→ Description of the task
For each line below that includes the word "needs", make a copy.

→ Extracted records
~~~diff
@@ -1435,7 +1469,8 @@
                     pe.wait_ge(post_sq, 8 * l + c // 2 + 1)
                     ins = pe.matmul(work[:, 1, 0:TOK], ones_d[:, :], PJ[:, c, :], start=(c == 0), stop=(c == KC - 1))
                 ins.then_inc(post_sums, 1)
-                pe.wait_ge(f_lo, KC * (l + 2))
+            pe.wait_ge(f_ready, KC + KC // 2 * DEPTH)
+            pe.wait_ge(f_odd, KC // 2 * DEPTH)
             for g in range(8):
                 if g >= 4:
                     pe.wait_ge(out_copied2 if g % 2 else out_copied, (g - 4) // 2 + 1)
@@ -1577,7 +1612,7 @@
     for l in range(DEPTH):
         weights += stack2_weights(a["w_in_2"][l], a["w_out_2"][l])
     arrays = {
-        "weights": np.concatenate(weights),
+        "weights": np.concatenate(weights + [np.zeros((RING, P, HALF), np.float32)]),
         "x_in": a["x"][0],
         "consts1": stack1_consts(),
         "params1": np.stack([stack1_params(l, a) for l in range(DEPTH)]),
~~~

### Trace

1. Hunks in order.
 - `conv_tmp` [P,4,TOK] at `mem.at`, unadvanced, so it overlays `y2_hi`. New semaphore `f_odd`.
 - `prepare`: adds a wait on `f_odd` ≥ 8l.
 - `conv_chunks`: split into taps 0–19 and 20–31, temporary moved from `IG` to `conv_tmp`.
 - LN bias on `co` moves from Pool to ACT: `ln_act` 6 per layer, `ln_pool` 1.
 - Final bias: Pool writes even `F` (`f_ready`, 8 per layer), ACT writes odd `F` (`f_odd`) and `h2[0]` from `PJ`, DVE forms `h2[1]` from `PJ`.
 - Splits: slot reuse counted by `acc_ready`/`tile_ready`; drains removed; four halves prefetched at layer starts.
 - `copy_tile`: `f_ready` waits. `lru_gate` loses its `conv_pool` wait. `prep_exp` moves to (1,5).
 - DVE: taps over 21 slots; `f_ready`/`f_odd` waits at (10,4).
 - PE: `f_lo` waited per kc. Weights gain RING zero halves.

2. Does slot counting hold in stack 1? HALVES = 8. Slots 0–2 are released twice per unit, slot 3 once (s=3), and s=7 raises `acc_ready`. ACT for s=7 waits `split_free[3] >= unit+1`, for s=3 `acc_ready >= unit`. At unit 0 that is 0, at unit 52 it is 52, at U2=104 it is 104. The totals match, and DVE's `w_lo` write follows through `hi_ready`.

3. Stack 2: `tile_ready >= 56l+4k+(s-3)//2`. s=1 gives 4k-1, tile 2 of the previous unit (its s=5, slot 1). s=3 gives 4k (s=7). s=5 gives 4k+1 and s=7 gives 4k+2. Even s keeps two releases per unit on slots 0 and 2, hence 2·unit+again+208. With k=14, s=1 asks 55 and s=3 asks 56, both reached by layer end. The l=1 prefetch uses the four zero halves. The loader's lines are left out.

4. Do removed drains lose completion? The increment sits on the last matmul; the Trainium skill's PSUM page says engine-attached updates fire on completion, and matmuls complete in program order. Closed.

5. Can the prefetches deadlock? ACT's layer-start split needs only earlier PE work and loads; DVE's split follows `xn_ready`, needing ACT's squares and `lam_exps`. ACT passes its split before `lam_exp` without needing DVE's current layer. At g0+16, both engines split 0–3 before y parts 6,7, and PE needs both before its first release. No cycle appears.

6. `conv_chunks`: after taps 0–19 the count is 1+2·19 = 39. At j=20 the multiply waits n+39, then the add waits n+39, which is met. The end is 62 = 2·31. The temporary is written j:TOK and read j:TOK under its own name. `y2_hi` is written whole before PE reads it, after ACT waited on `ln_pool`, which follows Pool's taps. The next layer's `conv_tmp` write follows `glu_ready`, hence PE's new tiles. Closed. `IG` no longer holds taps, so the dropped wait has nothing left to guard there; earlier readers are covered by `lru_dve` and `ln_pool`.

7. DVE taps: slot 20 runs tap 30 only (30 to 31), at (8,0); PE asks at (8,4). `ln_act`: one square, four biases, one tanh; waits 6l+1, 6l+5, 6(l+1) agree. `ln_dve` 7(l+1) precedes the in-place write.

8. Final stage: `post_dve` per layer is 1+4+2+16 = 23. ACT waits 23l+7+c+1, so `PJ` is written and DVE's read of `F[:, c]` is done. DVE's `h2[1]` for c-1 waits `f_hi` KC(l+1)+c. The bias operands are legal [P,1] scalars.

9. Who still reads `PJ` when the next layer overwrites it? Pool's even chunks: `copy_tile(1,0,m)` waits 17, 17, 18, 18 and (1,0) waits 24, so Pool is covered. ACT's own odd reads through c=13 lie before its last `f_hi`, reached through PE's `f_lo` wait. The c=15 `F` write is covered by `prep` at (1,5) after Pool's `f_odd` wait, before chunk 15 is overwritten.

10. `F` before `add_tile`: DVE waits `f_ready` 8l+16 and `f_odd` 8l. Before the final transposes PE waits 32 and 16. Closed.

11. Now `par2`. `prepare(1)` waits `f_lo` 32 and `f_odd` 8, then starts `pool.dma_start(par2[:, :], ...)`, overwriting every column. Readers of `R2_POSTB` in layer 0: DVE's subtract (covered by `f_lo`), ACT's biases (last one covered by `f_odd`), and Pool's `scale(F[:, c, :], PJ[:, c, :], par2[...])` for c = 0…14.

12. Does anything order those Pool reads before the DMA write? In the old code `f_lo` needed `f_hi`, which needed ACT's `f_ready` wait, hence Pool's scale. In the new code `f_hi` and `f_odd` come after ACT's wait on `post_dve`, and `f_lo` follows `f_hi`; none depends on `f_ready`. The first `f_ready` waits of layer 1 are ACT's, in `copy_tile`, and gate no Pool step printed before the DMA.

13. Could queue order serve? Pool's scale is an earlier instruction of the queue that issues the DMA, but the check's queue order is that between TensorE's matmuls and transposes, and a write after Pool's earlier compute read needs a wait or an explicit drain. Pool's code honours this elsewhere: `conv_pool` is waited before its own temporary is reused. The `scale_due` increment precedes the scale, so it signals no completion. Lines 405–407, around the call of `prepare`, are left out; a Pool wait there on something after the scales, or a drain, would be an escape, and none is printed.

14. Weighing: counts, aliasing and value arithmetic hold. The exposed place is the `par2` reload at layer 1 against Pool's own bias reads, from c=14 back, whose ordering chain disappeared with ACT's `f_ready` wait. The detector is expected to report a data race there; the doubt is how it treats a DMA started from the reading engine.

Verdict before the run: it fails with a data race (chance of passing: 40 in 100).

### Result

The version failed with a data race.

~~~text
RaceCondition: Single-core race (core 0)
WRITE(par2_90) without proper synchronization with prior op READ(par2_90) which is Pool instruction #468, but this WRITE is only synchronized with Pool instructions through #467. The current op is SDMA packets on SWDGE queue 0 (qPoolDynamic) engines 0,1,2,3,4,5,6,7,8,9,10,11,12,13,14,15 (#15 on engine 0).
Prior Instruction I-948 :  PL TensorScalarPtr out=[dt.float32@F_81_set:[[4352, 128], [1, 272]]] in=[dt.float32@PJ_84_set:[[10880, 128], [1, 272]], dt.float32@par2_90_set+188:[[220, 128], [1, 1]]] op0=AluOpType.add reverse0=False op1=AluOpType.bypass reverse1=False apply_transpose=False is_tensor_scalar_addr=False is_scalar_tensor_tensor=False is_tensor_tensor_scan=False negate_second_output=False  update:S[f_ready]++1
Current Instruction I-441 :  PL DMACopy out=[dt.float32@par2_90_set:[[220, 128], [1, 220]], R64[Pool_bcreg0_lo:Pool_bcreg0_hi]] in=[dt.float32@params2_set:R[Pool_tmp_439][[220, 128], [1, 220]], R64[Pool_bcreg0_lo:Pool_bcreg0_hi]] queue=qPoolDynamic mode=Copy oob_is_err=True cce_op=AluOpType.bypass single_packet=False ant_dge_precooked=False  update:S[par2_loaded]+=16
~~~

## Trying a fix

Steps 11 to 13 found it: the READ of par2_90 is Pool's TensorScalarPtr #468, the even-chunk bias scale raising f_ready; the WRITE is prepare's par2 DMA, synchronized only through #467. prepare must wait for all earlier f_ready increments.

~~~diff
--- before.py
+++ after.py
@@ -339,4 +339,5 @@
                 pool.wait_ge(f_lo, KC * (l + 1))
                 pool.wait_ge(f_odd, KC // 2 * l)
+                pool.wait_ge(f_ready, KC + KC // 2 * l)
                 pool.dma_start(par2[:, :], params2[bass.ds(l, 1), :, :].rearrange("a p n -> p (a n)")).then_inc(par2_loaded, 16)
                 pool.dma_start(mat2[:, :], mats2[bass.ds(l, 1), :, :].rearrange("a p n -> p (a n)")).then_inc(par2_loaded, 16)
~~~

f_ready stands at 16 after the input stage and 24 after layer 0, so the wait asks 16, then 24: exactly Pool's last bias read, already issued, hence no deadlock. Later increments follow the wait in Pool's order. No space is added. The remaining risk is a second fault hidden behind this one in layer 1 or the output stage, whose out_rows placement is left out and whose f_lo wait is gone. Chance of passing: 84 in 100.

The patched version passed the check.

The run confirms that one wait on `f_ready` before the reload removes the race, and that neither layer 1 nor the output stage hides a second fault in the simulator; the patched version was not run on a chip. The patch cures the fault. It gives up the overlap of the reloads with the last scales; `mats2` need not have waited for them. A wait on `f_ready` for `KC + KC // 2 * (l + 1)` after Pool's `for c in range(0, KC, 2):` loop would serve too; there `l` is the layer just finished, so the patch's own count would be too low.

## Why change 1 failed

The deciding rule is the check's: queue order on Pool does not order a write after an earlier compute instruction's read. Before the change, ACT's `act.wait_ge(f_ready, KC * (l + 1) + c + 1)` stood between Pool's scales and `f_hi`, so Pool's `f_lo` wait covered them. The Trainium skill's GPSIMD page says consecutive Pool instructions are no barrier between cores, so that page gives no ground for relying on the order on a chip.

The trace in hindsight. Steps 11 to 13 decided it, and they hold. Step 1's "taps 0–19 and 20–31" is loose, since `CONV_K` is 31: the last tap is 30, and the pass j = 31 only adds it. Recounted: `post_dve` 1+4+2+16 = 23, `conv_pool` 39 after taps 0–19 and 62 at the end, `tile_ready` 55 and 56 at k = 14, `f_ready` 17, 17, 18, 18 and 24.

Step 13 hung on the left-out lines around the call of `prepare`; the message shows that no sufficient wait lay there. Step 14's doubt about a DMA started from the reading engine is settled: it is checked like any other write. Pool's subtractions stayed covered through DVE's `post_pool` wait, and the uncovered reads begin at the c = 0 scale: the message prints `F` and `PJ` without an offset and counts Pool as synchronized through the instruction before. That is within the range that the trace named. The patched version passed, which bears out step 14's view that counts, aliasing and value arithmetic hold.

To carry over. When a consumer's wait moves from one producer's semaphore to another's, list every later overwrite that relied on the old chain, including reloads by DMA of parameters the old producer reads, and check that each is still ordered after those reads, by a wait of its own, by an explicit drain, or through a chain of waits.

→ Written answer
5. Can the prefetches deadlock? ACT's layer-start split needs only earlier PE work and loads; DVE's split follows `xn_ready`, needing ACT's squares and `lam_exps`. ACT passes its split before `lam_exp` without needing DVE's current layer. At g0+16, both engines split 0–3 before y parts 6,7, and PE needs both before its first release. No cycle appears.
13. Could queue order serve? Pool's scale is an earlier instruction of the queue that issues the DMA, but the check's queue order is that between TensorE's matmuls and transposes, and a write after Pool's earlier compute read needs a wait or an explicit drain. Pool's code honours this elsewhere: `conv_pool` is waited before its own temporary is reused. The `scale_due` increment precedes the scale, so it signals no completion. Lines 405–407, around the call of `prepare`, are left out; a Pool wait there on something after the scales, or a drain, would be an escape, and none is printed.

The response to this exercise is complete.